*Your task*: A complete copy of the entries, exactly as written, is the expected result.

******

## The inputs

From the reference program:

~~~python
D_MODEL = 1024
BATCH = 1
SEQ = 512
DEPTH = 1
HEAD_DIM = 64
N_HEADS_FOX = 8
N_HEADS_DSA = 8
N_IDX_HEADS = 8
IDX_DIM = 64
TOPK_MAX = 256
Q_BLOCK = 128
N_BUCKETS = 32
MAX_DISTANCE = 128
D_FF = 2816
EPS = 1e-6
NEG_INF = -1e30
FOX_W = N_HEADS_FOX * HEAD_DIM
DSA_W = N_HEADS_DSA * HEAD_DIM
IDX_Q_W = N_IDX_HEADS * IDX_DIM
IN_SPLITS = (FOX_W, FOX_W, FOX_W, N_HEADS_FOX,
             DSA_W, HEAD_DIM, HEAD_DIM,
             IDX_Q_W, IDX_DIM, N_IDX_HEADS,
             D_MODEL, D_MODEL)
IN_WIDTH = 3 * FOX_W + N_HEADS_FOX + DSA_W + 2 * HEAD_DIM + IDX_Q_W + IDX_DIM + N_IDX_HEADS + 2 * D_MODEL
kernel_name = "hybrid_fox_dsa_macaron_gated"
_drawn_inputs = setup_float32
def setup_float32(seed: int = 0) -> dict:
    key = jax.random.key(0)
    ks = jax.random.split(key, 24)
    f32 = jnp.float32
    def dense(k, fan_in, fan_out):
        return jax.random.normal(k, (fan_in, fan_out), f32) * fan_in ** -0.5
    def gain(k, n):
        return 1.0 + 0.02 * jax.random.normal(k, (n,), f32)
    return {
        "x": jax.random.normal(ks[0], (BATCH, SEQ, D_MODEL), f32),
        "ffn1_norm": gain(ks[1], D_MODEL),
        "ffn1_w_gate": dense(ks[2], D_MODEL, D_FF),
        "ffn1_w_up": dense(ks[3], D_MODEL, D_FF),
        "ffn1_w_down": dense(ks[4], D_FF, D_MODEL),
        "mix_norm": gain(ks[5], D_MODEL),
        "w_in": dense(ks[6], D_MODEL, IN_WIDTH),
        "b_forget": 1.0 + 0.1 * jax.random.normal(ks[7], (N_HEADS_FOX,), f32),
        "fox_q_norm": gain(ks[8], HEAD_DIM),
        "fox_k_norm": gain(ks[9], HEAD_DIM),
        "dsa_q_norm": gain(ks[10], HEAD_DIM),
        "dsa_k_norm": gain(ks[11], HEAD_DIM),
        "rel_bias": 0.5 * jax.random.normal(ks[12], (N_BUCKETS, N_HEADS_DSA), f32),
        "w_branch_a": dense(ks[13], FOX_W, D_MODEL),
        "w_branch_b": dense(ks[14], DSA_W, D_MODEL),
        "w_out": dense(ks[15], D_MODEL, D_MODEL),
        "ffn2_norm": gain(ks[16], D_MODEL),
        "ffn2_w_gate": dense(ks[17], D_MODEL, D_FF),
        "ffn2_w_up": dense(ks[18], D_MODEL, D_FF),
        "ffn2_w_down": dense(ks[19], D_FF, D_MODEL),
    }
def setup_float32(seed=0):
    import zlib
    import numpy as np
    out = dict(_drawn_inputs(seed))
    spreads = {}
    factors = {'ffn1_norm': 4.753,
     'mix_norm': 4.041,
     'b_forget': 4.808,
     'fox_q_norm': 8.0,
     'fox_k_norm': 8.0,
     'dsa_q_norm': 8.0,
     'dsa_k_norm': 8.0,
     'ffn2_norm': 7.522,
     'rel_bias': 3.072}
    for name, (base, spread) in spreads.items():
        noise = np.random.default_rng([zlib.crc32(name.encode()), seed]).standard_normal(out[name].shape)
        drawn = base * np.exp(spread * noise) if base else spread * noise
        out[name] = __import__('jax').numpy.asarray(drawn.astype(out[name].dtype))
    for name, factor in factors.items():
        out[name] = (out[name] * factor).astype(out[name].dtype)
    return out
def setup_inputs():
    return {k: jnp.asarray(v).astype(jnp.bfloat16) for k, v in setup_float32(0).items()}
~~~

******

*Your solution*:
## The inputs

From the reference program:

~~~python
D_MODEL = 1024
BATCH = 1
SEQ = 512
DEPTH = 1
HEAD_DIM = 64
N_HEADS_FOX = 8
N_HEADS_DSA = 8
N_IDX_HEADS = 8
IDX_DIM = 64
TOPK_MAX = 256
Q_BLOCK = 128
N_BUCKETS = 32
MAX_DISTANCE = 128
D_FF = 2816
EPS = 1e-6
NEG_INF = -1e30
FOX_W = N_HEADS_FOX * HEAD_DIM
DSA_W = N_HEADS_DSA * HEAD_DIM
IDX_Q_W = N_IDX_HEADS * IDX_DIM
IN_SPLITS = (FOX_W, FOX_W, FOX_W, N_HEADS_FOX,
             DSA_W, HEAD_DIM, HEAD_DIM,
             IDX_Q_W, IDX_DIM, N_IDX_HEADS,
             D_MODEL, D_MODEL)
IN_WIDTH = 3 * FOX_W + N_HEADS_FOX + DSA_W + 2 * HEAD_DIM + IDX_Q_W + IDX_DIM + N_IDX_HEADS + 2 * D_MODEL
kernel_name = "hybrid_fox_dsa_macaron_gated"
_drawn_inputs = setup_float32
def setup_float32(seed: int = 0) -> dict:
    key = jax.random.key(0)
    ks = jax.random.split(key, 24)
    f32 = jnp.float32
    def dense(k, fan_in, fan_out):
        return jax.random.normal(k, (fan_in, fan_out), f32) * fan_in ** -0.5
    def gain(k, n):
        return 1.0 + 0.02 * jax.random.normal(k, (n,), f32)
    return {
        "x": jax.random.normal(ks[0], (BATCH, SEQ, D_MODEL), f32),
        "ffn1_norm": gain(ks[1], D_MODEL),
        "ffn1_w_gate": dense(ks[2], D_MODEL, D_FF),
        "ffn1_w_up": dense(ks[3], D_MODEL, D_FF),
        "ffn1_w_down": dense(ks[4], D_FF, D_MODEL),
        "mix_norm": gain(ks[5], D_MODEL),
        "w_in": dense(ks[6], D_MODEL, IN_WIDTH),
        "b_forget": 1.0 + 0.1 * jax.random.normal(ks[7], (N_HEADS_FOX,), f32),
        "fox_q_norm": gain(ks[8], HEAD_DIM),
        "fox_k_norm": gain(ks[9], HEAD_DIM),
        "dsa_q_norm": gain(ks[10], HEAD_DIM),
        "dsa_k_norm": gain(ks[11], HEAD_DIM),
        "rel_bias": 0.5 * jax.random.normal(ks[12], (N_BUCKETS, N_HEADS_DSA), f32),
        "w_branch_a": dense(ks[13], FOX_W, D_MODEL),
        "w_branch_b": dense(ks[14], DSA_W, D_MODEL),
        "w_out": dense(ks[15], D_MODEL, D_MODEL),
        "ffn2_norm": gain(ks[16], D_MODEL),
        "ffn2_w_gate": dense(ks[17], D_MODEL, D_FF),
        "ffn2_w_up": dense(ks[18], D_MODEL, D_FF),
        "ffn2_w_down": dense(ks[19], D_FF, D_MODEL),
    }
def setup_float32(seed=0):
    import zlib
    import numpy as np
    out = dict(_drawn_inputs(seed))
    spreads = {}
    factors = {'ffn1_norm': 4.753,
     'mix_norm': 4.041,
     'b_forget': 4.808,
     'fox_q_norm': 8.0,
     'fox_k_norm': 8.0,
     'dsa_q_norm': 8.0,
     'dsa_k_norm': 8.0,
     'ffn2_norm': 7.522,
     'rel_bias': 3.072}
    for name, (base, spread) in spreads.items():
        noise = np.random.default_rng([zlib.crc32(name.encode()), seed]).standard_normal(out[name].shape)
        drawn = base * np.exp(spread * noise) if base else spread * noise
        out[name] = __import__('jax').numpy.asarray(drawn.astype(out[name].dtype))
    for name, factor in factors.items():
        out[name] = (out[name] * factor).astype(out[name].dtype)
    return out
def setup_inputs():
    return {k: jnp.asarray(v).astype(jnp.bfloat16) for k, v in setup_float32(0).items()}
~~~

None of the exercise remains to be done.